=== Section Start ===

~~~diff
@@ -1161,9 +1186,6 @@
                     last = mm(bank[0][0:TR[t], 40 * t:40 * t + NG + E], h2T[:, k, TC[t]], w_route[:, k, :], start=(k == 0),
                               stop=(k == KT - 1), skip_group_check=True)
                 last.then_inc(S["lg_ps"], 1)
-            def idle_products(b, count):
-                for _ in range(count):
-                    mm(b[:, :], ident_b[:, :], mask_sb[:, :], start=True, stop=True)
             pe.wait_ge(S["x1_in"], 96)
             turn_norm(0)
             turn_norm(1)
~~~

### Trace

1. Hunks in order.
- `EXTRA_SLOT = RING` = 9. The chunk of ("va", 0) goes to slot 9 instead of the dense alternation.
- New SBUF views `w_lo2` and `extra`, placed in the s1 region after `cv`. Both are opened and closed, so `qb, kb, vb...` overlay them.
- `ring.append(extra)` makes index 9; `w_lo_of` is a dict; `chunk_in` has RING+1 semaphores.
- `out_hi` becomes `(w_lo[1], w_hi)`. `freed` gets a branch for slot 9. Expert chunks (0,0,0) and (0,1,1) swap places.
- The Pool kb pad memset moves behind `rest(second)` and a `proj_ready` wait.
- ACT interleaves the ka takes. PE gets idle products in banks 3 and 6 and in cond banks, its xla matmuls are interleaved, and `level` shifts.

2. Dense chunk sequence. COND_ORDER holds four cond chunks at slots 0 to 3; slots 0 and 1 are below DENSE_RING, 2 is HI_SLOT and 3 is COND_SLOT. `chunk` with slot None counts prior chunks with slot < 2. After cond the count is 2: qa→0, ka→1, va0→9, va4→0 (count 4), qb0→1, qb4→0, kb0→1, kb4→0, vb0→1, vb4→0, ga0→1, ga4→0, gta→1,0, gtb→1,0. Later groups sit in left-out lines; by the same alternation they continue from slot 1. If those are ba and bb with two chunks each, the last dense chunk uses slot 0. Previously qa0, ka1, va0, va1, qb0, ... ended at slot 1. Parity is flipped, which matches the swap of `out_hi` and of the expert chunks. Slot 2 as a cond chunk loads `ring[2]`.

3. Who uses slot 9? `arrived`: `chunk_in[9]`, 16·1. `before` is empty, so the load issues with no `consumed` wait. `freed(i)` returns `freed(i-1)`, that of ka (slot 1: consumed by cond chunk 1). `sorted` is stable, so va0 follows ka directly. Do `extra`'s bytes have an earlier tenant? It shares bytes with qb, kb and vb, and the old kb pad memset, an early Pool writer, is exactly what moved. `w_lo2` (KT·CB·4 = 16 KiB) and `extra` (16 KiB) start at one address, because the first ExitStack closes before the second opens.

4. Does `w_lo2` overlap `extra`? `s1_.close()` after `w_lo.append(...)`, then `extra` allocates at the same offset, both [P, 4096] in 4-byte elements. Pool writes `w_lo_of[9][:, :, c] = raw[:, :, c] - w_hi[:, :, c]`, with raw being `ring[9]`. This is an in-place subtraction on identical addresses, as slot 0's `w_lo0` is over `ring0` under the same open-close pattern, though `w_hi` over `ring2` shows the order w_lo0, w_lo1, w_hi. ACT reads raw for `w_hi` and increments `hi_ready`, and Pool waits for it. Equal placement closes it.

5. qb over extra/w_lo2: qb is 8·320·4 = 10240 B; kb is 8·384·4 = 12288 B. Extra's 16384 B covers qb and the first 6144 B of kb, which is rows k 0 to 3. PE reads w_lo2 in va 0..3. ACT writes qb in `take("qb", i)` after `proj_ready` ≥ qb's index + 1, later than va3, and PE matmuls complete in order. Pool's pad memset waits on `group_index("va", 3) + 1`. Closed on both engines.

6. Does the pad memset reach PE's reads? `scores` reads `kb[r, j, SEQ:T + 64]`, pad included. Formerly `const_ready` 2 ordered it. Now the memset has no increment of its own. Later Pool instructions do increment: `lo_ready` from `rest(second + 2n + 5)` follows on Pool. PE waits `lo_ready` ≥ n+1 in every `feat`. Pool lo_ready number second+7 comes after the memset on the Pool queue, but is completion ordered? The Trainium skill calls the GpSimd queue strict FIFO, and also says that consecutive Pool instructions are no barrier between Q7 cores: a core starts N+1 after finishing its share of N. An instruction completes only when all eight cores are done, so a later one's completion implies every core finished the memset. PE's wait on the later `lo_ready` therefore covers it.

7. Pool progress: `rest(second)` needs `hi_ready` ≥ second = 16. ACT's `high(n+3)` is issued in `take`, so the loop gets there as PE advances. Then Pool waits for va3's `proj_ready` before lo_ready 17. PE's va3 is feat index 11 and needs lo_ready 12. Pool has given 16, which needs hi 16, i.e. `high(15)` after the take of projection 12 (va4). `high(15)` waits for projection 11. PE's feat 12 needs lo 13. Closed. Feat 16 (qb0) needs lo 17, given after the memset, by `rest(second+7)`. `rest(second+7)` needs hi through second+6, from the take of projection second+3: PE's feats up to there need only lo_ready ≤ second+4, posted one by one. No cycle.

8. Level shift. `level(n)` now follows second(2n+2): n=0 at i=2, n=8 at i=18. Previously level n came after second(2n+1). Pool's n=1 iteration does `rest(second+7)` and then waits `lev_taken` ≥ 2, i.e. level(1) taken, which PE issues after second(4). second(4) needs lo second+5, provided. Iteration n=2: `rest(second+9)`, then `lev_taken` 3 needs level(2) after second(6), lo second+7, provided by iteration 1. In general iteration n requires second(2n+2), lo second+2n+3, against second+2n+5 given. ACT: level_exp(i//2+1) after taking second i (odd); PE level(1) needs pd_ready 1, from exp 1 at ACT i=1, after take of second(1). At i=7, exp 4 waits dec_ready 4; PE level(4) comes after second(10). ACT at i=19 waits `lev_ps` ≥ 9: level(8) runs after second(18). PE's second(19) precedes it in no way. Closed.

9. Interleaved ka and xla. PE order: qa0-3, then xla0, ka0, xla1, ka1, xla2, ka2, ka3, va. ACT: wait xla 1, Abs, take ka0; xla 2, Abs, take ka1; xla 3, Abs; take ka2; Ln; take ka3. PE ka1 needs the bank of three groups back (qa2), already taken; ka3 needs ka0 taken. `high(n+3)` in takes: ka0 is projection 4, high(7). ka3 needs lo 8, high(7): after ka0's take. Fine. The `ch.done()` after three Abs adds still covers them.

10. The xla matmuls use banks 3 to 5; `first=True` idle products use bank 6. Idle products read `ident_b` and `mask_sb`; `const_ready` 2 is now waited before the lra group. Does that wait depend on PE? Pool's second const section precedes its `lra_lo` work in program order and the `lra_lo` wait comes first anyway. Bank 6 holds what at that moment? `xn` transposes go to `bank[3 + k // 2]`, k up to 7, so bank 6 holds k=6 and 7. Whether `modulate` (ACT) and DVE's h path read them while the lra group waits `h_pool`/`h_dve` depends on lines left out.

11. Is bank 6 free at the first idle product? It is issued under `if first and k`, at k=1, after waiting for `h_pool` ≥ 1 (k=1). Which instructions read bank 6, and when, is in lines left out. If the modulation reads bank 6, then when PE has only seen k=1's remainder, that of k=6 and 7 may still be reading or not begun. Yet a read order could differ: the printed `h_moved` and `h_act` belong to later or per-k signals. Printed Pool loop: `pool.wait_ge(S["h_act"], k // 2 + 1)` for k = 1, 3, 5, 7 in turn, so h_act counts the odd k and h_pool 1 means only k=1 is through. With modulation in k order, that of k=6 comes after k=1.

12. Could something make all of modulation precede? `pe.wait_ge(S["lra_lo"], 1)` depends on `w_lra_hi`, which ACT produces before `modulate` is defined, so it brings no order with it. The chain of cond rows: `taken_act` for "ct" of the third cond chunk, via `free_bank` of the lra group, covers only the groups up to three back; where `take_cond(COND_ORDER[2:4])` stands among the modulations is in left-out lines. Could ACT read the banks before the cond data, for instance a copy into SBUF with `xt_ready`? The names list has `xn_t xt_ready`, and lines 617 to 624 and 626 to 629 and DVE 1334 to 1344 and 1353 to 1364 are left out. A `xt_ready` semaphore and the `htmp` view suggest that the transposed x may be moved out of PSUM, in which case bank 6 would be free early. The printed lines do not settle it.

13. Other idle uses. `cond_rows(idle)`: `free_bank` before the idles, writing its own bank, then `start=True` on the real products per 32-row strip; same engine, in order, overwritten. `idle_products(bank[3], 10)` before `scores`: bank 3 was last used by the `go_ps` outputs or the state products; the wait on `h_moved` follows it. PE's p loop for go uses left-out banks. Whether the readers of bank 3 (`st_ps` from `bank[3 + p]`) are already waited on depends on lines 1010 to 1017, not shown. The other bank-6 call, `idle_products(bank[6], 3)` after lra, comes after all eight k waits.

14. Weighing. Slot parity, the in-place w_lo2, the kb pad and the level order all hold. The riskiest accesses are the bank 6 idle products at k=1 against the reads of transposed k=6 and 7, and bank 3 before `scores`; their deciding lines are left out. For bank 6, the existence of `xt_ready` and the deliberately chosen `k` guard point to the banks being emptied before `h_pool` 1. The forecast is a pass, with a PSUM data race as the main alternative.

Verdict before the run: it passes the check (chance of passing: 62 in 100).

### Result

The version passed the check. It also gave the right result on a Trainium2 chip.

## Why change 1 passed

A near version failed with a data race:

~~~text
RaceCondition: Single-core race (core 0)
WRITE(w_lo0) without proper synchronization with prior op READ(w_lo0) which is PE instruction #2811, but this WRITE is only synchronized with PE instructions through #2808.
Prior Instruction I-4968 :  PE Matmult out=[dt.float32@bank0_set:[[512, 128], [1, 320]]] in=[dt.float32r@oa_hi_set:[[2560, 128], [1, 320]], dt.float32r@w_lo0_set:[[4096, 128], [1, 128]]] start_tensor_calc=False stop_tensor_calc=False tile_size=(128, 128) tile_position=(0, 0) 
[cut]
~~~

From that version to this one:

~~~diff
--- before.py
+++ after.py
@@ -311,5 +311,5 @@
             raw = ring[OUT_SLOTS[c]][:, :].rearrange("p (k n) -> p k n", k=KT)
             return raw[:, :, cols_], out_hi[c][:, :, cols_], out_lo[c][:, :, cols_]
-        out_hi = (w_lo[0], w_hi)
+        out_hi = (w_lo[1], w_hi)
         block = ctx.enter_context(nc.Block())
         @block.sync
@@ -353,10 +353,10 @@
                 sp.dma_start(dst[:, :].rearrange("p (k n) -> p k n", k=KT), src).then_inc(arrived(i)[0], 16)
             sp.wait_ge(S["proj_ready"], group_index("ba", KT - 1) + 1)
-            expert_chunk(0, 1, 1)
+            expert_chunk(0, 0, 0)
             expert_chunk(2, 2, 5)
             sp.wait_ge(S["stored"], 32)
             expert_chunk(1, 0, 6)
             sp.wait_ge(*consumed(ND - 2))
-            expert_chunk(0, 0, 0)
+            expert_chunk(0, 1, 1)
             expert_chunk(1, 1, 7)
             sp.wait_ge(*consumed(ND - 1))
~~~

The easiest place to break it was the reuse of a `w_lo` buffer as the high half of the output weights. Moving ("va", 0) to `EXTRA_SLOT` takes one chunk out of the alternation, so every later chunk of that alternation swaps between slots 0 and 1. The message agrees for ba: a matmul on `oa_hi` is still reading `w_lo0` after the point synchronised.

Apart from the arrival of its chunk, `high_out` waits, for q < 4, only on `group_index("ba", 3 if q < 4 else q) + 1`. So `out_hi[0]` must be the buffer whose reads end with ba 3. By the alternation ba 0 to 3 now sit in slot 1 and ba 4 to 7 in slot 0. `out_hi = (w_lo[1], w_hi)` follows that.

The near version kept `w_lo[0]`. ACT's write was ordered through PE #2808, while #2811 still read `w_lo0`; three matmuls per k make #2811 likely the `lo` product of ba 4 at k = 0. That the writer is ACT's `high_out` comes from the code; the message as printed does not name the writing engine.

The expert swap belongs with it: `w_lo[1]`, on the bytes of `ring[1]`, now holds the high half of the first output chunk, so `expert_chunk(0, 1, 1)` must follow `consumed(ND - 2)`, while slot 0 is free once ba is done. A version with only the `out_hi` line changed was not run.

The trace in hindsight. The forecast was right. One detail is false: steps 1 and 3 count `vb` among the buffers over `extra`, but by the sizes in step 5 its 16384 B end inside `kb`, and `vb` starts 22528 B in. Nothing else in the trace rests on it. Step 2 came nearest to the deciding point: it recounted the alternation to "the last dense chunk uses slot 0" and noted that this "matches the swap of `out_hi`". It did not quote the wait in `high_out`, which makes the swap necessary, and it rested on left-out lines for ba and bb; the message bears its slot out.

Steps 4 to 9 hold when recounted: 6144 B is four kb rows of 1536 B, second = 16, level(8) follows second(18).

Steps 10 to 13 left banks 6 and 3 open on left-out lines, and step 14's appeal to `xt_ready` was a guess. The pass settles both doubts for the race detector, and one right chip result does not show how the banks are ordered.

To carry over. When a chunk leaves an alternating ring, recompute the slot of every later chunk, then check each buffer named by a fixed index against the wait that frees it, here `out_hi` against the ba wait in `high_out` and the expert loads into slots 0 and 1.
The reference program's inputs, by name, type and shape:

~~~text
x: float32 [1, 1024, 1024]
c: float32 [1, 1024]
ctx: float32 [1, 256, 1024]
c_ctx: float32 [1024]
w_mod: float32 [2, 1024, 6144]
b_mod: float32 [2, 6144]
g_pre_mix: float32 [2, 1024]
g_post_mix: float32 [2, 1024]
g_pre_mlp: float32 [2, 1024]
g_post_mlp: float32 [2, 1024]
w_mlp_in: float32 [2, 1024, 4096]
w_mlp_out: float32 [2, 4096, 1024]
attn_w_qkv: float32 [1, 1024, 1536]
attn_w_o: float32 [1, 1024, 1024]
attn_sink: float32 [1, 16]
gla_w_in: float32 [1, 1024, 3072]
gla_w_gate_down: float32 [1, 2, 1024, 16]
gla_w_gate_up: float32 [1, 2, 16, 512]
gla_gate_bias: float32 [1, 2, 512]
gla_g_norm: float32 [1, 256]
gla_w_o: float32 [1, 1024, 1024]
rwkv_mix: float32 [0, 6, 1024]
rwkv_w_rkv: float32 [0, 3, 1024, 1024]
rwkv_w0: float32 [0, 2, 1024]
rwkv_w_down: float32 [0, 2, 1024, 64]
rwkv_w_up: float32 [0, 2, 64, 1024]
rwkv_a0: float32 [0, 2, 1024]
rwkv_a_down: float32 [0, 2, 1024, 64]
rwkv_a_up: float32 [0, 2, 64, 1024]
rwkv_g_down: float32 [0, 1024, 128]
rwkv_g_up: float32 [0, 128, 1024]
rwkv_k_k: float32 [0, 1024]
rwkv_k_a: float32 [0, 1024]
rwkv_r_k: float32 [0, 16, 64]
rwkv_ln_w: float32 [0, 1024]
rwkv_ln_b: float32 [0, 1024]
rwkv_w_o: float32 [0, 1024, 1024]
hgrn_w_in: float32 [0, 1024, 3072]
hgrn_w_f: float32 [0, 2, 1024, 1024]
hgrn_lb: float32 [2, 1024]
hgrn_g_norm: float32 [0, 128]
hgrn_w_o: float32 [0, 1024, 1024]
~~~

=== Section End ===
=== Section Start ===

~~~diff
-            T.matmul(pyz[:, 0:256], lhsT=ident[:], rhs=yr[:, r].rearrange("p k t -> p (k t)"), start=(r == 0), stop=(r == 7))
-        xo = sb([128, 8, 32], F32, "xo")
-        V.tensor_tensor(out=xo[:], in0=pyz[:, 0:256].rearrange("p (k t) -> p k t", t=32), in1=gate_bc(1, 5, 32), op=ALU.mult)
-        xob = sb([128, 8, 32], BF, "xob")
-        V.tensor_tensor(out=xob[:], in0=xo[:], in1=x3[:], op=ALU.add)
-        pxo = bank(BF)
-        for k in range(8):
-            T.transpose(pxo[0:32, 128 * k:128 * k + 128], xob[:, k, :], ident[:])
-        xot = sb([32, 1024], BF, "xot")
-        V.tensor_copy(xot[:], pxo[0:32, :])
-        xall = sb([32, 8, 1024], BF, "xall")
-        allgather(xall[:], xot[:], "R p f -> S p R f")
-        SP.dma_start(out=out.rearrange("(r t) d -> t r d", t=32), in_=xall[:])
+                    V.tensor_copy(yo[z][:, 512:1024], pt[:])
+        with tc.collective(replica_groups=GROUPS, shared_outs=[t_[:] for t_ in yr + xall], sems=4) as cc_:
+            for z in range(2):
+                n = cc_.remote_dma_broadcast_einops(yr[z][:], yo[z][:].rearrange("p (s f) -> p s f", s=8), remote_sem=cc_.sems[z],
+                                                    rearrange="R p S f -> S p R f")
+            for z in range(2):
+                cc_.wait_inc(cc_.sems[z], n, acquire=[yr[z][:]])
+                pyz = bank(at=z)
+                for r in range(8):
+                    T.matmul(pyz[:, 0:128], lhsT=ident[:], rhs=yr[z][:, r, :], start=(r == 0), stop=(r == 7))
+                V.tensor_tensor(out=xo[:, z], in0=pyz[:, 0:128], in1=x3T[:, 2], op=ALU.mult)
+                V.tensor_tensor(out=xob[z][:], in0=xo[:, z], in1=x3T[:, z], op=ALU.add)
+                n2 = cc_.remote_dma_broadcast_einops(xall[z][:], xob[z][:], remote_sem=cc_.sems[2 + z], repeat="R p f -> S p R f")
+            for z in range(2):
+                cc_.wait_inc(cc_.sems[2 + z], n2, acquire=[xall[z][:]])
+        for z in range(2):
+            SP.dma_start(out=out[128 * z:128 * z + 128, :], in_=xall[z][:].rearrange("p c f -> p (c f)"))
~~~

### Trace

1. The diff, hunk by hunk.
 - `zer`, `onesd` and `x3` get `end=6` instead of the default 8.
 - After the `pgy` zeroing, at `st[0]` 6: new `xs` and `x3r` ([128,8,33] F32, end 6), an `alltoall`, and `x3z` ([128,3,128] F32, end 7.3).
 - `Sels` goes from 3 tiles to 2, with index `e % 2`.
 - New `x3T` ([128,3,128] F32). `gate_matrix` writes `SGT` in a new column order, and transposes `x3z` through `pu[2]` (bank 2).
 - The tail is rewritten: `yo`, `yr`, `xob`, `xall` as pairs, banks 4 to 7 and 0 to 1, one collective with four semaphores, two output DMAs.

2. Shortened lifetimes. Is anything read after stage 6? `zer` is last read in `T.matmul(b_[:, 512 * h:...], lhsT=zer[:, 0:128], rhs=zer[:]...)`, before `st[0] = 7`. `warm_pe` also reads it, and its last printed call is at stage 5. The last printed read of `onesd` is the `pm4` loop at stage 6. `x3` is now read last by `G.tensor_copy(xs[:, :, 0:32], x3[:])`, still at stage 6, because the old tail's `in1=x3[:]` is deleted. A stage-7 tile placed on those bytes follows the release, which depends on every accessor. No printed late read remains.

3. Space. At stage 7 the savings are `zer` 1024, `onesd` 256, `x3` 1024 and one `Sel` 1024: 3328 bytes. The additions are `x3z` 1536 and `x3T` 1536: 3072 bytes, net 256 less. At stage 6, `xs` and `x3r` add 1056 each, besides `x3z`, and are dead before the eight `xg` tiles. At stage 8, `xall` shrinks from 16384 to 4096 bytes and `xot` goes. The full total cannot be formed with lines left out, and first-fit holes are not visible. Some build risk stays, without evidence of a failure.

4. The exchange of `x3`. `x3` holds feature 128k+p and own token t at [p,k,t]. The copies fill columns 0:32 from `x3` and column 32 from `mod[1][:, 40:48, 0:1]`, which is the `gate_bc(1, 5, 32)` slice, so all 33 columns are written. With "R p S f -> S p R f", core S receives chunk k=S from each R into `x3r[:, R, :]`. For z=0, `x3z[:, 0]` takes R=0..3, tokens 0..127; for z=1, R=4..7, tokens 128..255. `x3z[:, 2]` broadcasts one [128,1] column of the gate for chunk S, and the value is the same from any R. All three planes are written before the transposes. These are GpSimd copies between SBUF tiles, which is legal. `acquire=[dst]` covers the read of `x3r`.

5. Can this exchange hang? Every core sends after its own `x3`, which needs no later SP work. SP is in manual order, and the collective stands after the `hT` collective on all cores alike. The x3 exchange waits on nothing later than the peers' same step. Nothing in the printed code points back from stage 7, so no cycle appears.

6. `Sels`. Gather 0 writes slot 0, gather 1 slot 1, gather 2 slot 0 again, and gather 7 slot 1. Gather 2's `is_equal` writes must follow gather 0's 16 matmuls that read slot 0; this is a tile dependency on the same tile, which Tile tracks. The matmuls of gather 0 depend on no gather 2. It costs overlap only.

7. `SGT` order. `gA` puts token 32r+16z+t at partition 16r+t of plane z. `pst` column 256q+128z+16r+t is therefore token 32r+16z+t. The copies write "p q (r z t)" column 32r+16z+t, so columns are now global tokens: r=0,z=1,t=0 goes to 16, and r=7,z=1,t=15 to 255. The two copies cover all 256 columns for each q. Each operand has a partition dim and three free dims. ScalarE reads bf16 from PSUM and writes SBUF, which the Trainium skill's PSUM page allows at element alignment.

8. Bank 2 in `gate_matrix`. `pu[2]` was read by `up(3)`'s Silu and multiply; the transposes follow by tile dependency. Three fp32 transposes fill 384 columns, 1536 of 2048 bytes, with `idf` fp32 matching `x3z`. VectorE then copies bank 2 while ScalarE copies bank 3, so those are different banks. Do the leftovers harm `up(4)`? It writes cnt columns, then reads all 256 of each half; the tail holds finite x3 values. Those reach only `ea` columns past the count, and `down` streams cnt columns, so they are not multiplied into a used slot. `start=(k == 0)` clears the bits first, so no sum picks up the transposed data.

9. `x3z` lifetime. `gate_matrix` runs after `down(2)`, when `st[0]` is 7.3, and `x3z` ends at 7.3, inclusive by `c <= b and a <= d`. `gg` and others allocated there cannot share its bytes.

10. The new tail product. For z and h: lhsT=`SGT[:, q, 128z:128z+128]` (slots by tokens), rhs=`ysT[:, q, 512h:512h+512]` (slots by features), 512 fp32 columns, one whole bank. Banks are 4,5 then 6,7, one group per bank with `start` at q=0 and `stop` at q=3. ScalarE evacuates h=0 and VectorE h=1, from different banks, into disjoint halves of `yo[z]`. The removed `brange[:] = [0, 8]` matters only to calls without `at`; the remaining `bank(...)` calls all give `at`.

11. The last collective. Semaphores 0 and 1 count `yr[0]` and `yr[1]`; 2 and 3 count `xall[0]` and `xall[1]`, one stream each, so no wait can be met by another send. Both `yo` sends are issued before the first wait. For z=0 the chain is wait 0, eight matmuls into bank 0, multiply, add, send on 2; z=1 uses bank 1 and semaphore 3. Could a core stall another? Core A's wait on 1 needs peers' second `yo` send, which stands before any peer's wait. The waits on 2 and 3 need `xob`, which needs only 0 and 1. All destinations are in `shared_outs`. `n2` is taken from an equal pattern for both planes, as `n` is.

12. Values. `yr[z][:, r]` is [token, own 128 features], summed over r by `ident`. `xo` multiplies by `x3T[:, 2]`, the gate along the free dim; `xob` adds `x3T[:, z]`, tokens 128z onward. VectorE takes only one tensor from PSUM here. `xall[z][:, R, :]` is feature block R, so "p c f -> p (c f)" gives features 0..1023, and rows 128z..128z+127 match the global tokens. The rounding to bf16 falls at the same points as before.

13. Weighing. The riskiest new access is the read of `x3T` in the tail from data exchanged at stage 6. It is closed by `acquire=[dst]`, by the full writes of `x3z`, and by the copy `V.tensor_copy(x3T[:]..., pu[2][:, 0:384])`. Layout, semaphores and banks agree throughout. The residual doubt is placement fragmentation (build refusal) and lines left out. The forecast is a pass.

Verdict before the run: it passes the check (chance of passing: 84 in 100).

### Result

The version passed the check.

=== Section End ===

=== Task objective ===
Gather all lines with the string "passes" from the data.

=== Solution to the problem ===
Verdict before the run: it passes the check (chance of passing: 62 in 100).
Verdict before the run: it passes the check (chance of passing: 84 in 100).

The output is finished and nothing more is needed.